* _WORK TASK_: Scan the entries line by line and return those with "normed".

* _SUPPLIED RECORDS_:
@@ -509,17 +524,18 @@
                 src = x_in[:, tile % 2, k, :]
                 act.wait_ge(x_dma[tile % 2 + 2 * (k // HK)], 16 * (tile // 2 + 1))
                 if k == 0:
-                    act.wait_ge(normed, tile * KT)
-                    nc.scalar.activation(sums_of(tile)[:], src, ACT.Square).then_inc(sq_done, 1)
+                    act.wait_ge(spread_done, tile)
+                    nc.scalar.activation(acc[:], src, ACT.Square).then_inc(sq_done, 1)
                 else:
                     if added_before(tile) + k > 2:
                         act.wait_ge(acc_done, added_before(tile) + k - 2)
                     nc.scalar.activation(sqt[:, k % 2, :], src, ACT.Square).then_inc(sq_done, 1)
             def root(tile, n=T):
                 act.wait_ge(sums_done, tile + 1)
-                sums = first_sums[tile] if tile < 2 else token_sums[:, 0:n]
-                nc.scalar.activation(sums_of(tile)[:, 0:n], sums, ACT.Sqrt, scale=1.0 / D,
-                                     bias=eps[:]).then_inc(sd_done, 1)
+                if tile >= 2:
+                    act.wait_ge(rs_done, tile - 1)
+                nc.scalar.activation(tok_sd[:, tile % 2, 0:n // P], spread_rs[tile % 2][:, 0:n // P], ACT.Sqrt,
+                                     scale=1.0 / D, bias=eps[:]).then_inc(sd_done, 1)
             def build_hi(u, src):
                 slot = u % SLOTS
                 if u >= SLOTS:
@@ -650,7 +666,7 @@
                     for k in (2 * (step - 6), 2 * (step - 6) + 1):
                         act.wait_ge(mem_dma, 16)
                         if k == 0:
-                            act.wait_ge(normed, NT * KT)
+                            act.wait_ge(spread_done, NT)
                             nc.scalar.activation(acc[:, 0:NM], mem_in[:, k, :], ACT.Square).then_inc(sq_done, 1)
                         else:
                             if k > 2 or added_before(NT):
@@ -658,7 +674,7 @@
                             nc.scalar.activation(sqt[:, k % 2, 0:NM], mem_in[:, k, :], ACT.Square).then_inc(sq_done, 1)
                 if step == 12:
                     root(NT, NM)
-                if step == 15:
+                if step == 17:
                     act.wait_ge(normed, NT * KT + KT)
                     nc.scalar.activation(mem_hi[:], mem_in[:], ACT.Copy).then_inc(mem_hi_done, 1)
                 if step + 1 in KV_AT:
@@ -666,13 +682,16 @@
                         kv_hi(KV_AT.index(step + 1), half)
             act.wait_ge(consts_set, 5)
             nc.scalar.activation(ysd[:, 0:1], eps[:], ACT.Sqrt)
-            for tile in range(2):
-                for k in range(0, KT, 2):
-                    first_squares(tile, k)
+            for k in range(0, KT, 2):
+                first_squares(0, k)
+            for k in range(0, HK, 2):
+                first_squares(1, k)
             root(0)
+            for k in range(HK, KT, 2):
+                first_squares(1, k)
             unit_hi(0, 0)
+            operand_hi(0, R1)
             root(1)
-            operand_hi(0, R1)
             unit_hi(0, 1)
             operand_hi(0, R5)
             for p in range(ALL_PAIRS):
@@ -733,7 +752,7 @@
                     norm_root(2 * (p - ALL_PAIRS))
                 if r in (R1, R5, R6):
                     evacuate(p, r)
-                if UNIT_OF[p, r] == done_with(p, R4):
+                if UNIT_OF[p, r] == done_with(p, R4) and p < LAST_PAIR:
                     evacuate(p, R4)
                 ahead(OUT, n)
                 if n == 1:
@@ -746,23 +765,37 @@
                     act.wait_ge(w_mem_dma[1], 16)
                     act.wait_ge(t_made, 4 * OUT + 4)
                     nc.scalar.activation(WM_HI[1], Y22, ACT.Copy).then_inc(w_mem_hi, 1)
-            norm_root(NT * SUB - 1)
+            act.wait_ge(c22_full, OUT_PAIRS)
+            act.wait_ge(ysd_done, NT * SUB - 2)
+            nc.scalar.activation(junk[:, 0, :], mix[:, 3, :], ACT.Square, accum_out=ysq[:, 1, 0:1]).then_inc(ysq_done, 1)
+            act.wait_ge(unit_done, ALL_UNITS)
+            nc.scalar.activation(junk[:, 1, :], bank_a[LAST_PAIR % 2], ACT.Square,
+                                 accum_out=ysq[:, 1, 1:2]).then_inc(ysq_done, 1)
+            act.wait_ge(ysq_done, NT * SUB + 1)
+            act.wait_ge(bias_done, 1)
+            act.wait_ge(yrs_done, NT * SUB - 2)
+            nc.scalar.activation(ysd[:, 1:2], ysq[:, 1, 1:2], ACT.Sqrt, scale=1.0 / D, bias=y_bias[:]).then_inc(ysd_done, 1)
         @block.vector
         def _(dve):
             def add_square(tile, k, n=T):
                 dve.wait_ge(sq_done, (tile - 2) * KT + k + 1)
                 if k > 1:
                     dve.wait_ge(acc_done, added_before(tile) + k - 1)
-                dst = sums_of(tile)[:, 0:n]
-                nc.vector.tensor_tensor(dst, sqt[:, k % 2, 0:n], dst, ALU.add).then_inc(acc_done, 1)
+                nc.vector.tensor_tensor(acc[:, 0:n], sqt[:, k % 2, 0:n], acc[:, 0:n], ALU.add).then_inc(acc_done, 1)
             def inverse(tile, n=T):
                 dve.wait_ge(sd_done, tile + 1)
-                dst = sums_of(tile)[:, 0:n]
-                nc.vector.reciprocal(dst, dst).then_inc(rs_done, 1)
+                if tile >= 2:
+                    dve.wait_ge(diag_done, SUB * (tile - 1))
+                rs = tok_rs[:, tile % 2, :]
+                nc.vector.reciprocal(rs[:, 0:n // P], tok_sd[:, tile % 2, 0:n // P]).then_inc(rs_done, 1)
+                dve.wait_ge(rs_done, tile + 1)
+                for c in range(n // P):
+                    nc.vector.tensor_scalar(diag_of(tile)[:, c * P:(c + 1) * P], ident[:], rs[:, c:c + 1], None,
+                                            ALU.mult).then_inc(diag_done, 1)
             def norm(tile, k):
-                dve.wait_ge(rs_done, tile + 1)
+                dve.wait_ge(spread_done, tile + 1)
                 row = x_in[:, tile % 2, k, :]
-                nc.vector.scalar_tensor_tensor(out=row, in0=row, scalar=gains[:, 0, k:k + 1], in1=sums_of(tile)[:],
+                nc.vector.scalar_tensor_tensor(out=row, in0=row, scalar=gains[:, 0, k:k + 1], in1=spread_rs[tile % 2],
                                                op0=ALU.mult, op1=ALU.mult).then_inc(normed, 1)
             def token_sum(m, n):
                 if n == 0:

* _WRITTEN SOLUTION_:
-                    act.wait_ge(normed, tile * KT)
-                            act.wait_ge(normed, NT * KT)
                     act.wait_ge(normed, NT * KT + KT)
                                                op0=ALU.mult, op1=ALU.mult).then_inc(normed, 1)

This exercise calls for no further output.